#### Work to complete:
Write out again, exactly, the lines below starting at the one with "On a chip. No" and ending at the one with "The trace in hindsight. The".

Stored dataset items:
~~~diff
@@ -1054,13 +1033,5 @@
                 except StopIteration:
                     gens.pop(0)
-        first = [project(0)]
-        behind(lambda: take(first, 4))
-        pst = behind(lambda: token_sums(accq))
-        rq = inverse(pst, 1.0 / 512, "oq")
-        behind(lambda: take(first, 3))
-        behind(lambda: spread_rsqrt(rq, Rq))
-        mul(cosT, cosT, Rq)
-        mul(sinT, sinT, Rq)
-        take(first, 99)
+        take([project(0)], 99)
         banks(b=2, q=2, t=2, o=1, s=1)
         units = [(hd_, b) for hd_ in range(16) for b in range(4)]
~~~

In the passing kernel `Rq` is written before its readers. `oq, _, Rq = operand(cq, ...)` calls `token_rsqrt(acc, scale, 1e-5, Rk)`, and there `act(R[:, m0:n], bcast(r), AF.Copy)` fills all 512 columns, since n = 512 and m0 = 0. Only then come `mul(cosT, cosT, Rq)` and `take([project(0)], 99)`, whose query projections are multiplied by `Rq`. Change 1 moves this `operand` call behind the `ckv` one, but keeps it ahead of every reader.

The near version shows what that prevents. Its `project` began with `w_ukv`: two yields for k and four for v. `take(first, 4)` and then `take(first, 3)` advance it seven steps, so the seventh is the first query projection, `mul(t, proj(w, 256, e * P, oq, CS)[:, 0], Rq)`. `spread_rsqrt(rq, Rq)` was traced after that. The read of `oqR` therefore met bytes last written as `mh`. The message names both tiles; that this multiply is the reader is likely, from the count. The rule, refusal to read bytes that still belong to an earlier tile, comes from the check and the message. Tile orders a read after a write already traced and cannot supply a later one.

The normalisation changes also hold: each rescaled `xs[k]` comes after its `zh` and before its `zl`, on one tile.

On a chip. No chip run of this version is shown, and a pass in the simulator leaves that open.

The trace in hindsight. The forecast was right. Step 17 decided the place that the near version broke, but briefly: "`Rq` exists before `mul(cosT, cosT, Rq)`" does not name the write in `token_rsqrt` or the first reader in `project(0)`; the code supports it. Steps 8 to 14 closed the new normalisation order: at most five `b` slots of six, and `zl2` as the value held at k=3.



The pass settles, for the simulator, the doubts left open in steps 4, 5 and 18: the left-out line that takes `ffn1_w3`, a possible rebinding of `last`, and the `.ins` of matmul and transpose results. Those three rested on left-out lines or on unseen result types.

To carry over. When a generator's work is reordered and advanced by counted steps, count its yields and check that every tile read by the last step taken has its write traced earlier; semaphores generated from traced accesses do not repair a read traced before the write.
---
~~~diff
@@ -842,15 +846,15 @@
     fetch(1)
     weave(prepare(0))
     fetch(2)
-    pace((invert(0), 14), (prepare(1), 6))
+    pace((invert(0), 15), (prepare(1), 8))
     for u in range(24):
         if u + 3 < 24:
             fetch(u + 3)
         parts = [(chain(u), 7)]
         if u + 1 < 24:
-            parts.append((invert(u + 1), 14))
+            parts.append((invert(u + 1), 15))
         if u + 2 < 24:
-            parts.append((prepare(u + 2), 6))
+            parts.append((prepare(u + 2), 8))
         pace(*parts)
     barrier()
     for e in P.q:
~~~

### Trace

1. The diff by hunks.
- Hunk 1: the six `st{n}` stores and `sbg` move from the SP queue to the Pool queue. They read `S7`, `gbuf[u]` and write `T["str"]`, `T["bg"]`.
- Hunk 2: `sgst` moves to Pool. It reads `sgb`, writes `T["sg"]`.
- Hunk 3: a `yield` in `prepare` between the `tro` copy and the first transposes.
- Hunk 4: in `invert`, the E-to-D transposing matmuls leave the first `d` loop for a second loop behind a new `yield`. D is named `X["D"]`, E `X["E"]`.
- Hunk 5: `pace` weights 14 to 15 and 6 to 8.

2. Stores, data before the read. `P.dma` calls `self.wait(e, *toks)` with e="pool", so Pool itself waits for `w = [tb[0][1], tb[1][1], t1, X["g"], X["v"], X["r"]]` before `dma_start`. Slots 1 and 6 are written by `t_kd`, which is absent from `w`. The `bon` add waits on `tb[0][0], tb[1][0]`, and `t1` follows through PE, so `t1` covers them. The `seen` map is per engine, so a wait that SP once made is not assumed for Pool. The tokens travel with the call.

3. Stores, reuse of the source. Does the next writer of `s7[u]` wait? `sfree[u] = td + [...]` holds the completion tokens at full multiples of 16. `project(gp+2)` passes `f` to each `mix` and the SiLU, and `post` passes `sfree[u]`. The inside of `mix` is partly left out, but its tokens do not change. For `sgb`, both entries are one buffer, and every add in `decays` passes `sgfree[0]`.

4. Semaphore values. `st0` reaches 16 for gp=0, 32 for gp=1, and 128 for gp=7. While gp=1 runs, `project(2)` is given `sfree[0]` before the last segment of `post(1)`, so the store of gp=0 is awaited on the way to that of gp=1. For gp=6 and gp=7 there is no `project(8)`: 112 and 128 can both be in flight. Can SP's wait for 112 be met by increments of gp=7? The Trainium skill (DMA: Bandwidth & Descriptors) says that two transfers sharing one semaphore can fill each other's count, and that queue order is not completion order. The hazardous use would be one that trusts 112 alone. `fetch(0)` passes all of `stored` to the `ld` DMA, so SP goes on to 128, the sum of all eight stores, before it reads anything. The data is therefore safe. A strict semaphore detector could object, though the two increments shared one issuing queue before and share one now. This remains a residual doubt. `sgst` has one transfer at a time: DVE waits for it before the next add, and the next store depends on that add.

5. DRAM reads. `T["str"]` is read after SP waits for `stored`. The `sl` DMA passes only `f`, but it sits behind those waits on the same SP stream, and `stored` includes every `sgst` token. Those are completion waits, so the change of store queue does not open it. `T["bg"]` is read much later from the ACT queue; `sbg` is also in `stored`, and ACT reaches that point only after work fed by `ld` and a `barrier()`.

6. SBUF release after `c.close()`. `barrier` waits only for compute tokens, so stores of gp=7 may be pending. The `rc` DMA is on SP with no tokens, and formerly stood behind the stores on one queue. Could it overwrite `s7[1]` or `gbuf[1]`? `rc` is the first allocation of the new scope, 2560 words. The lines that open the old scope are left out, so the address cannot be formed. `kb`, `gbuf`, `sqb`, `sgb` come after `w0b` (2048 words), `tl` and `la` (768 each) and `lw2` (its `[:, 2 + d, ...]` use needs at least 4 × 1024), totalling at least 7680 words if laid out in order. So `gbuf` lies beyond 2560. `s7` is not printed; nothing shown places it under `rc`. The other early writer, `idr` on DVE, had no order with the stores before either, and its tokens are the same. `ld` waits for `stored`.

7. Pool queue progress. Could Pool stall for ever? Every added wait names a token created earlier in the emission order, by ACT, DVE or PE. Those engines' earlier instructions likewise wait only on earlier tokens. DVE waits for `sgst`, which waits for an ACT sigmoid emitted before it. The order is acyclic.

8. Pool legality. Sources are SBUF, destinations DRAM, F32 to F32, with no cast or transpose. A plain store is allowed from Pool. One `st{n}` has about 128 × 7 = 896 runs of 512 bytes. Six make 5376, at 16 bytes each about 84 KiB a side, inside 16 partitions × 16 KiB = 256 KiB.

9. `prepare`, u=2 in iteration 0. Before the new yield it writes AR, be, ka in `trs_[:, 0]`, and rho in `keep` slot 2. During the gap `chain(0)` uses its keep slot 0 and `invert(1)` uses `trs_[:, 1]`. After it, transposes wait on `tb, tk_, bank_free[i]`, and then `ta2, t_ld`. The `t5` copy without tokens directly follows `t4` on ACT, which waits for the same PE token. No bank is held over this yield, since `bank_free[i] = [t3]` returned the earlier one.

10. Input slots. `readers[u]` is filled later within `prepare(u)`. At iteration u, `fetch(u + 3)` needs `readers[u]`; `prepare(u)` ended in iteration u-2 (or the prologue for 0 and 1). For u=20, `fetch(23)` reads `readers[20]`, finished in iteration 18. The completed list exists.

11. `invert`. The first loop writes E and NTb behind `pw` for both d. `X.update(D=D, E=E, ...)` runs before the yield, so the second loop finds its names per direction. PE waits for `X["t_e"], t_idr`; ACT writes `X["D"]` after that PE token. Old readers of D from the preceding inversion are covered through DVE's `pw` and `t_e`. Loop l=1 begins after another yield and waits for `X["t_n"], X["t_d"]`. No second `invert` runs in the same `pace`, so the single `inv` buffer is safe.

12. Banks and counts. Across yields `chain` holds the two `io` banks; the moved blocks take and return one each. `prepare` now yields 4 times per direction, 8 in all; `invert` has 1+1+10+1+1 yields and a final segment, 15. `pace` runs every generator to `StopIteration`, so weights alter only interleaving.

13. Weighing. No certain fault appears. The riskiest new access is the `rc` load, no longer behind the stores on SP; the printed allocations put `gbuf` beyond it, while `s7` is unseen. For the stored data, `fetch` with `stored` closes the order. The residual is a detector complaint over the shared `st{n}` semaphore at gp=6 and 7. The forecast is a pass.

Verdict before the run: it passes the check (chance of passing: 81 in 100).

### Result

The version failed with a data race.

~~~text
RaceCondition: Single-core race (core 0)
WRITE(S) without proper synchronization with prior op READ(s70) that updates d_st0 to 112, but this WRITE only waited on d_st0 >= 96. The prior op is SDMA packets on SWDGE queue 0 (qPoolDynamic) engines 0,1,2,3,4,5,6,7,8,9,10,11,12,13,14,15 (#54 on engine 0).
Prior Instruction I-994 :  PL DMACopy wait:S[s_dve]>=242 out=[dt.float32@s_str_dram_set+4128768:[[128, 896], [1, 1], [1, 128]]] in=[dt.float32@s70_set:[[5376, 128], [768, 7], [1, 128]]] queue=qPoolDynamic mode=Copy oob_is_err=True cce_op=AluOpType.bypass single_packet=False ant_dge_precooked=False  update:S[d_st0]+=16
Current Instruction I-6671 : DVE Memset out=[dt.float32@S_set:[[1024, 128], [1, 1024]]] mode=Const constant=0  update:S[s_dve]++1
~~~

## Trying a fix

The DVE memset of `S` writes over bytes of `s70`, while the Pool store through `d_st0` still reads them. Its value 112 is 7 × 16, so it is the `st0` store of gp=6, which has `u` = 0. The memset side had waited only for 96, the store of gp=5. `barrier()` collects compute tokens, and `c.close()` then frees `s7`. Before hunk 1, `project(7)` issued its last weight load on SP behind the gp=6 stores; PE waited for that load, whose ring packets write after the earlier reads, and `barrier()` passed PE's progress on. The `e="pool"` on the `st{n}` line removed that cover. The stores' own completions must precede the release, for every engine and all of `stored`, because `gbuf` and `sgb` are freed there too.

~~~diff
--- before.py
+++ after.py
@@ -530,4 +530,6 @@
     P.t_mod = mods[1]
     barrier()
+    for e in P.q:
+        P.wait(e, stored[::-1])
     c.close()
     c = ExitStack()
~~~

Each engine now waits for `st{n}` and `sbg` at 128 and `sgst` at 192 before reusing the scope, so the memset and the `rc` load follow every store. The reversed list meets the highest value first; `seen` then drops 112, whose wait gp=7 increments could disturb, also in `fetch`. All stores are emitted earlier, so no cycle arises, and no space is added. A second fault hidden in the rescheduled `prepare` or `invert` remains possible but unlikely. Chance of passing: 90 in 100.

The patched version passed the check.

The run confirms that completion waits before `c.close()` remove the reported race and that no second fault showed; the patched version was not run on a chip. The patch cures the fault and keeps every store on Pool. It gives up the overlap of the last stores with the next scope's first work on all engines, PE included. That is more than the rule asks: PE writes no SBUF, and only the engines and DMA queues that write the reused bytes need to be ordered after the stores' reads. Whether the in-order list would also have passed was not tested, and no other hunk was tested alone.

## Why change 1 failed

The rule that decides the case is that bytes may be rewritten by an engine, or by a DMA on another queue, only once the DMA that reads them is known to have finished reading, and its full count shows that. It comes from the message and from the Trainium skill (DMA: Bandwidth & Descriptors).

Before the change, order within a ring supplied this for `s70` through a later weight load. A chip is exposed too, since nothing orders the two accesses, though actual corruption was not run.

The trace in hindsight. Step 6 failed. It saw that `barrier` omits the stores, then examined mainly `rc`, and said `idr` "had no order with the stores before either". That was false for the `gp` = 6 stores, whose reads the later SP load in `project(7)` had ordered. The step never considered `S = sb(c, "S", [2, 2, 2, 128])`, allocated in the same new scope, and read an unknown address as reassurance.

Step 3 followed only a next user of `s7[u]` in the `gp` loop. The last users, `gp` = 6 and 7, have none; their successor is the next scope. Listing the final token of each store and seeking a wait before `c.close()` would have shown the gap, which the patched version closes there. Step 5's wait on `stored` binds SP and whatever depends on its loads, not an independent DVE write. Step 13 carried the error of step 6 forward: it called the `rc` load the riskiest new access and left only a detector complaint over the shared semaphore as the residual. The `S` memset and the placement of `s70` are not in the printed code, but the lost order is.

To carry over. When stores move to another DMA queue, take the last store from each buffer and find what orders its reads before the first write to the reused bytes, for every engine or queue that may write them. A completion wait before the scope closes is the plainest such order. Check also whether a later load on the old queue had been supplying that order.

#### Solution to this problem:
On a chip. No chip run of this version is shown, and a pass in the simulator leaves that open.

The trace in hindsight. The forecast was right. Step 17 decided the place that the near version broke, but briefly: "`Rq` exists before `mul(cosT, cosT, Rq)`" does not name the write in `token_rsqrt` or the first reader in `project(0)`; the code supports it. Steps 8 to 14 closed the new normalisation order: at most five `b` slots of six, and `zl2` as the value held at k=3.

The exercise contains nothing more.